§ **ABOUT THIS EXERCISE**
In the records that follow, find each line with "parts" and pull it out.

Segment Open

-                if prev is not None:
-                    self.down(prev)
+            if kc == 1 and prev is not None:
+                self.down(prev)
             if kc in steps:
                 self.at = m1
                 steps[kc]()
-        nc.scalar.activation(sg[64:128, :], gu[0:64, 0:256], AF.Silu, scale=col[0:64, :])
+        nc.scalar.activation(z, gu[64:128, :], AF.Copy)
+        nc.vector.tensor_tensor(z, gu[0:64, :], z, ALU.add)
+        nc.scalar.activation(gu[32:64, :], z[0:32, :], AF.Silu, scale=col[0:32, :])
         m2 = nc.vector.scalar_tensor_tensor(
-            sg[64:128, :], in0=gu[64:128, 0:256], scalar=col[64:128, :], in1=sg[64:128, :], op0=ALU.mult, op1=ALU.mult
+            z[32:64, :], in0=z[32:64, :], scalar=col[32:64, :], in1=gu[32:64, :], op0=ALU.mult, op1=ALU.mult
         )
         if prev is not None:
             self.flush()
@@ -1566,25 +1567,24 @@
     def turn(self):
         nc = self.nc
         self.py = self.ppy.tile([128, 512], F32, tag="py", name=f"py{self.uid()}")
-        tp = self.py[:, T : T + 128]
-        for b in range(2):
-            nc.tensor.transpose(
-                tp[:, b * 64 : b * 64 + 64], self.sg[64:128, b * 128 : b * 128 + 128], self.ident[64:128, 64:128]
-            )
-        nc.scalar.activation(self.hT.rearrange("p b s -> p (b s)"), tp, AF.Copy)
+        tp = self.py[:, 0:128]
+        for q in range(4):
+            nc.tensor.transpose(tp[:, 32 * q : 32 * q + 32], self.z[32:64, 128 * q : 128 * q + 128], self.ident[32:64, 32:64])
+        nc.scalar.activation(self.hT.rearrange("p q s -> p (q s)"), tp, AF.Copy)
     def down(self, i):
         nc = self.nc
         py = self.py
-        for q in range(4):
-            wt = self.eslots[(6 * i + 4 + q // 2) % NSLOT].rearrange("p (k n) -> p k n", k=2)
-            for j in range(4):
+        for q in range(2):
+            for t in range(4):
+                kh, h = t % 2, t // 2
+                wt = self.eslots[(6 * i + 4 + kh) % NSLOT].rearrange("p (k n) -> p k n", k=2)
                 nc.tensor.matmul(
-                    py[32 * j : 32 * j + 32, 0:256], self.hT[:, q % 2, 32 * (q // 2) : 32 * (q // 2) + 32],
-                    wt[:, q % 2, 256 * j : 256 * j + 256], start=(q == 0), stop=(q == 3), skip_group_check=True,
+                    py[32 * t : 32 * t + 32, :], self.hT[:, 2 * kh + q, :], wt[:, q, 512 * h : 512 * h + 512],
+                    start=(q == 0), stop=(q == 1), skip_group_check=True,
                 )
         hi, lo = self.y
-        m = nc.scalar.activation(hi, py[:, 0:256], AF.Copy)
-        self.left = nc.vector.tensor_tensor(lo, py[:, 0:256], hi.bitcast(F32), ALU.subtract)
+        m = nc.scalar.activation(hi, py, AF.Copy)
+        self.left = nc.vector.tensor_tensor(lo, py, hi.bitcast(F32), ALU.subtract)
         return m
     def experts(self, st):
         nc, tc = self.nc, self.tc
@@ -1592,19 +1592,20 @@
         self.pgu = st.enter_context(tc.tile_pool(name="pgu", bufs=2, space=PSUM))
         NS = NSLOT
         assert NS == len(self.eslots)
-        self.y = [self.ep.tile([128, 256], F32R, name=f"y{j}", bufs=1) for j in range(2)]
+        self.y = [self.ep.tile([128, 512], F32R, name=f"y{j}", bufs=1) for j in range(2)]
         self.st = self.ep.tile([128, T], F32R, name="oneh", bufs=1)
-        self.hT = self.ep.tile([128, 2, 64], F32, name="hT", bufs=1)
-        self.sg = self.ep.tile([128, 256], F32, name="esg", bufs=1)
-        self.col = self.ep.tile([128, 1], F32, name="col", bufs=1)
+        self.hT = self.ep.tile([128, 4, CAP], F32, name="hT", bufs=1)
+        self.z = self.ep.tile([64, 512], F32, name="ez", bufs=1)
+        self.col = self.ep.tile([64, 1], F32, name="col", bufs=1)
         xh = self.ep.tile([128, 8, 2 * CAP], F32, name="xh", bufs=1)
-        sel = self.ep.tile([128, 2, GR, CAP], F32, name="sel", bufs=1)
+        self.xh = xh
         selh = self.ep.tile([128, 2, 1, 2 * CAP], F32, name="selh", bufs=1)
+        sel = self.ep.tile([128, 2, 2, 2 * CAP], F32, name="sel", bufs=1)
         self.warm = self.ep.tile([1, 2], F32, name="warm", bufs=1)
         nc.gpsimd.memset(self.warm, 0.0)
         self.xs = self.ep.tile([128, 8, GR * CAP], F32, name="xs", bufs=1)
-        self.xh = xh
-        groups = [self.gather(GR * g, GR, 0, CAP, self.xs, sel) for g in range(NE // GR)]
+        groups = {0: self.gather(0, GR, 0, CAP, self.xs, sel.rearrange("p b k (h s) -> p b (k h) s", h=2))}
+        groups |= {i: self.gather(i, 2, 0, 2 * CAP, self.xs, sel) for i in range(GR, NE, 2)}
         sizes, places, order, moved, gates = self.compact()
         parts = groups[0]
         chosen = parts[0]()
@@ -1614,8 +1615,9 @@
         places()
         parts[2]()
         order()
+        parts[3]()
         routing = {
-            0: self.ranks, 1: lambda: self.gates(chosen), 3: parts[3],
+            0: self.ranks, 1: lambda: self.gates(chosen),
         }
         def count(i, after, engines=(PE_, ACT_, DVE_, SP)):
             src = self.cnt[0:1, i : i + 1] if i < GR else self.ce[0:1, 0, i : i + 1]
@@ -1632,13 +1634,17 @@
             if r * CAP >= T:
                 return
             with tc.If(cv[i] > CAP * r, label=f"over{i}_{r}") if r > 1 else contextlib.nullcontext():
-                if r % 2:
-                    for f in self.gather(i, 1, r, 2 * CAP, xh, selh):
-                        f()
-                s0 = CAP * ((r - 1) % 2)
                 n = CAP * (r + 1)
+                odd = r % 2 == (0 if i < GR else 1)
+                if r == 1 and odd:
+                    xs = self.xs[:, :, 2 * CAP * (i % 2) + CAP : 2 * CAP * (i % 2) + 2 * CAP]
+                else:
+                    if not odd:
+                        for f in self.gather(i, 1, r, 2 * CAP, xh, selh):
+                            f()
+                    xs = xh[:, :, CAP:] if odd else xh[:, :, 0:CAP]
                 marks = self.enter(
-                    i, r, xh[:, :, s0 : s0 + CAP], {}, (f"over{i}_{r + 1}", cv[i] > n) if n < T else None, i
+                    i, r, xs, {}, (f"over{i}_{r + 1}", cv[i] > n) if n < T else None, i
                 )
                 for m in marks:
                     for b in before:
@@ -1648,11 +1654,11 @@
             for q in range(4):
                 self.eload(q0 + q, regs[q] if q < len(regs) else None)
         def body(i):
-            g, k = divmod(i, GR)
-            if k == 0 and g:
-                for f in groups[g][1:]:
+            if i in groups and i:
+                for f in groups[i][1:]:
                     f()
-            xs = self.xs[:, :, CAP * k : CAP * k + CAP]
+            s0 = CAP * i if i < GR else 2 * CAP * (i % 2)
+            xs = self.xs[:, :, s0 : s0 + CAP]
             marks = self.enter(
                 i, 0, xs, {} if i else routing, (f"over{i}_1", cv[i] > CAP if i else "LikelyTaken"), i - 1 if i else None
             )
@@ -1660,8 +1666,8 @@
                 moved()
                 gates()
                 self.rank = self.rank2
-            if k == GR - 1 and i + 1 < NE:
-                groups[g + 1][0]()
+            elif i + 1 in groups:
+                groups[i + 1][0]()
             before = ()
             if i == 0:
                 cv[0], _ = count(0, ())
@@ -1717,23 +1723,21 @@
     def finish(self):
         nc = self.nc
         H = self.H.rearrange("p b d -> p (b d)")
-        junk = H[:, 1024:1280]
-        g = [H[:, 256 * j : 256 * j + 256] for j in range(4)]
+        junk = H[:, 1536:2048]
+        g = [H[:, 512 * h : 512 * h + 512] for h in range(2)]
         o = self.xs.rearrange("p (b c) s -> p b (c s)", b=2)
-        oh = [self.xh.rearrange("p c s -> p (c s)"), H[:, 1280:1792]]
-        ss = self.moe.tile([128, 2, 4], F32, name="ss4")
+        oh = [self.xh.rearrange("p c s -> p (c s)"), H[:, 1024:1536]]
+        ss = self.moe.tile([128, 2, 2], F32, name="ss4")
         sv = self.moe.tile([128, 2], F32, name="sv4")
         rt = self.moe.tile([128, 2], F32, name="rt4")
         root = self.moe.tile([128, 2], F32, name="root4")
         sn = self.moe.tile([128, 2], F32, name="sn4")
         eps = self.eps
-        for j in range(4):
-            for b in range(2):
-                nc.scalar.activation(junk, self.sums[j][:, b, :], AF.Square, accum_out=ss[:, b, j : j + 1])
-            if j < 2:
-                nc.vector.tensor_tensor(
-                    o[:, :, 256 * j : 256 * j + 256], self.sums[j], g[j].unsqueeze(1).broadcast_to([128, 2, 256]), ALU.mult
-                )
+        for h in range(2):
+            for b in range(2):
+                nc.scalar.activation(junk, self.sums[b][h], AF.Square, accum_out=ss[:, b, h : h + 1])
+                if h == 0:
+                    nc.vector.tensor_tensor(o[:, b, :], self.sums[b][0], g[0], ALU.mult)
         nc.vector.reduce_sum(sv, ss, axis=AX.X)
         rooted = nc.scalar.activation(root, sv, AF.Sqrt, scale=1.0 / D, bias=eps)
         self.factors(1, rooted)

Segment Closed

§ **WORKED SOLUTION**
         parts = groups[0]
         chosen = parts[0]()
         parts[2]()
+        parts[3]()
-            0: self.ranks, 1: lambda: self.gates(chosen), 3: parts[3],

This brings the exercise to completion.